■ **REQUIRED ACTION**
Those lines of the material below that fall between its first line and the line with "node = arm.node_id_4", both included, are to be repeated exactly.

■ **SUPPLIED MATERIAL**
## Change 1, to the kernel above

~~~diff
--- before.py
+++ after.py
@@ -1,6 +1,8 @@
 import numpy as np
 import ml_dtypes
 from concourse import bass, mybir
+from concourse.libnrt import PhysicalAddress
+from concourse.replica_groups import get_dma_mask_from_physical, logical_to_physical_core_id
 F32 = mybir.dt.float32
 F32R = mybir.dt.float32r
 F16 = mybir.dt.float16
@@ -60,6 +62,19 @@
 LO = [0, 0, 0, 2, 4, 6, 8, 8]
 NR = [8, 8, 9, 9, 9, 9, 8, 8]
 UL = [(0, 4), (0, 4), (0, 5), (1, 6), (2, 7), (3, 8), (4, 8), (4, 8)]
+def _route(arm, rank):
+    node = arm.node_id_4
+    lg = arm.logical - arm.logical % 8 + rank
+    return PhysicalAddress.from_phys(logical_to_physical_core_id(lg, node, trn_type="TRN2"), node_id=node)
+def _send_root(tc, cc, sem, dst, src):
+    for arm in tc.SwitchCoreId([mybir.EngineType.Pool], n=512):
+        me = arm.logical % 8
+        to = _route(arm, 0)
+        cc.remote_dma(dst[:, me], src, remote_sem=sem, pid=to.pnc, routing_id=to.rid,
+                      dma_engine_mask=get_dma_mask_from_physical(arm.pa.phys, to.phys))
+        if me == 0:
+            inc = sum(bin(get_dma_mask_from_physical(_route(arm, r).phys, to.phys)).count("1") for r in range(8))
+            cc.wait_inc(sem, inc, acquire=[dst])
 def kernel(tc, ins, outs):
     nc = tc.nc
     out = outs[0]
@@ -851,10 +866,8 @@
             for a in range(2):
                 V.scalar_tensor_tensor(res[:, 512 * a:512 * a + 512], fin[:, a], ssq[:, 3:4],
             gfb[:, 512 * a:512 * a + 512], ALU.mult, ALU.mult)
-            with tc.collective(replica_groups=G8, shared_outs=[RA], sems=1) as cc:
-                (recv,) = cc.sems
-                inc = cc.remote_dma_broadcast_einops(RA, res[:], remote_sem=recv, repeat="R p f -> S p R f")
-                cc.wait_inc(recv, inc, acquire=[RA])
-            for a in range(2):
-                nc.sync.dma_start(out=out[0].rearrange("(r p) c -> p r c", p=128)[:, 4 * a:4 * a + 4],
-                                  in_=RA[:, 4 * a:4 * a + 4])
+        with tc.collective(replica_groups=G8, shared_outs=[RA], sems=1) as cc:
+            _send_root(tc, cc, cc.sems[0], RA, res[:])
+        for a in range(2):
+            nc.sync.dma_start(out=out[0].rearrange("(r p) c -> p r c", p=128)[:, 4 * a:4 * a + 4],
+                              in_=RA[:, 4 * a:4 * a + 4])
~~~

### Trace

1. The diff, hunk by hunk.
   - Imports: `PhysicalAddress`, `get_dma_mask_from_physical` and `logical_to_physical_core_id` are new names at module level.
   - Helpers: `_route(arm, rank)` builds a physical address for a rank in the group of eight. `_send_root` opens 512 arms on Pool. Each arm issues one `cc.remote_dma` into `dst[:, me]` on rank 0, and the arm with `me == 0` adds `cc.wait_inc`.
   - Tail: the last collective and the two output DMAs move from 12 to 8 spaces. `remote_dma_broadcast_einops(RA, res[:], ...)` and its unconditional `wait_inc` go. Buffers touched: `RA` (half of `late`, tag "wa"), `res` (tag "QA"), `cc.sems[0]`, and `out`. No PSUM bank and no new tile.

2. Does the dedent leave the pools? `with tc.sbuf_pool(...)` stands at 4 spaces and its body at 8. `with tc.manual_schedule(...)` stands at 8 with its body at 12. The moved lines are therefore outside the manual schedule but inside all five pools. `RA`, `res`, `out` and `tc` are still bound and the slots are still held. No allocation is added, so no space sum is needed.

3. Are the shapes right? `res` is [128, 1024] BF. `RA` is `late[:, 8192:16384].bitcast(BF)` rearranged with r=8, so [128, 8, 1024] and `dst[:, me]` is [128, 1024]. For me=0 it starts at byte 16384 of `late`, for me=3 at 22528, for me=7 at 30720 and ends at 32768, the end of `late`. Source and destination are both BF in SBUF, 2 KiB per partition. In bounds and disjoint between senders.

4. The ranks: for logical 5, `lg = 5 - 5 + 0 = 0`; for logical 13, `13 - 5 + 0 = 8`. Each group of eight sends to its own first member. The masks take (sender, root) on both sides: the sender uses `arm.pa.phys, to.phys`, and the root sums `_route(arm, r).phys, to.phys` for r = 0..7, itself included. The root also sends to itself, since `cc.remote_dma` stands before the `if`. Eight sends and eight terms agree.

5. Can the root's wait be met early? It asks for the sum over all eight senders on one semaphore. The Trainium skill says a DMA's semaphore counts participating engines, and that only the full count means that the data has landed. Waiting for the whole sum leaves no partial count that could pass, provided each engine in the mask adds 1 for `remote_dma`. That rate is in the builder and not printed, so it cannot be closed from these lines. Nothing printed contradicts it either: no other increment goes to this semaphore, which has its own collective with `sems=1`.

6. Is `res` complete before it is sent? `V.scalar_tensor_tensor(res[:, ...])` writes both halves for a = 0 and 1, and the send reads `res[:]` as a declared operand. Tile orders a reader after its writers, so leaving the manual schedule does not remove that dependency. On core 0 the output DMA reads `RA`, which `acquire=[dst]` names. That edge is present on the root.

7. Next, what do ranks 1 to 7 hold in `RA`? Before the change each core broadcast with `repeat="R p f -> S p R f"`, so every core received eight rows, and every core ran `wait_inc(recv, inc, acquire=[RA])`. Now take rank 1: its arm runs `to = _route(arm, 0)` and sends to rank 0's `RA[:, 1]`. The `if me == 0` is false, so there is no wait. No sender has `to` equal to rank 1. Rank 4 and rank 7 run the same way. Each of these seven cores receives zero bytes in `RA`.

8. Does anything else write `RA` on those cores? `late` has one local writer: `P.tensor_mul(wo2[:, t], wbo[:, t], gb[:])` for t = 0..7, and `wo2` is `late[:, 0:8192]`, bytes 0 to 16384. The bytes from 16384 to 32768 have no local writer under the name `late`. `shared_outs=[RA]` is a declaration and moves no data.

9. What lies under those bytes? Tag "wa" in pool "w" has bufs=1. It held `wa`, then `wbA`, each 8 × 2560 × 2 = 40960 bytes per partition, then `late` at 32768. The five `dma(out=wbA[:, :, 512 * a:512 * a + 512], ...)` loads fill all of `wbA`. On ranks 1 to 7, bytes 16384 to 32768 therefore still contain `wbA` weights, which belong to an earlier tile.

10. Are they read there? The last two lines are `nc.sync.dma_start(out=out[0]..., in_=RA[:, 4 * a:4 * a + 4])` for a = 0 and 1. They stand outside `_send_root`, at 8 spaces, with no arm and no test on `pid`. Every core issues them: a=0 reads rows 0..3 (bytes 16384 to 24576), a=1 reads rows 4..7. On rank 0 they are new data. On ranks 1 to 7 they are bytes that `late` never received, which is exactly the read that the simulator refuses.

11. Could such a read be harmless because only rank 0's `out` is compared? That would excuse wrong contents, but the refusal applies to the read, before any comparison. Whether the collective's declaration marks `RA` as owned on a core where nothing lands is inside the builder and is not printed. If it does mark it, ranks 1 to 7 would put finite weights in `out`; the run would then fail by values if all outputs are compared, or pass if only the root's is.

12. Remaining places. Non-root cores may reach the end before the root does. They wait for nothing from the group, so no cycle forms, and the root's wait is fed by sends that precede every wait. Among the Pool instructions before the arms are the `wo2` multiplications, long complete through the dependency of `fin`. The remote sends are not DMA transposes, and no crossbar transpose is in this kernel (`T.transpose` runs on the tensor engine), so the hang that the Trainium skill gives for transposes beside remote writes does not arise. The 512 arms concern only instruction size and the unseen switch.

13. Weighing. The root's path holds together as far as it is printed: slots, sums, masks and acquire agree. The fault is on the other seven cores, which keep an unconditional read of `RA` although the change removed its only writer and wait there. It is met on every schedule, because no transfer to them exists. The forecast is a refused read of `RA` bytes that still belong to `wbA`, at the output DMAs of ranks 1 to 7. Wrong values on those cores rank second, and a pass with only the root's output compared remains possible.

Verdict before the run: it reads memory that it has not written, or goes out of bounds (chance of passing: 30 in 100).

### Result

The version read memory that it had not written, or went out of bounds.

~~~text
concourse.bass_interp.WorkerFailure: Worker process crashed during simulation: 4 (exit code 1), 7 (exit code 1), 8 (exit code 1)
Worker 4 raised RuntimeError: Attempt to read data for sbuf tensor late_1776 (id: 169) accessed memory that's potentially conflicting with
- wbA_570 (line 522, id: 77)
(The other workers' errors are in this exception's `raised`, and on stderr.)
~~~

■ **EXERCISE RESPONSE**
## Change 1, to the kernel above

~~~diff
--- before.py
+++ after.py
@@ -1,6 +1,8 @@
 import numpy as np
 import ml_dtypes
 from concourse import bass, mybir
+from concourse.libnrt import PhysicalAddress
+from concourse.replica_groups import get_dma_mask_from_physical, logical_to_physical_core_id
 F32 = mybir.dt.float32
 F32R = mybir.dt.float32r
 F16 = mybir.dt.float16
@@ -60,6 +62,19 @@
 LO = [0, 0, 0, 2, 4, 6, 8, 8]
 NR = [8, 8, 9, 9, 9, 9, 8, 8]
 UL = [(0, 4), (0, 4), (0, 5), (1, 6), (2, 7), (3, 8), (4, 8), (4, 8)]
+def _route(arm, rank):
+    node = arm.node_id_4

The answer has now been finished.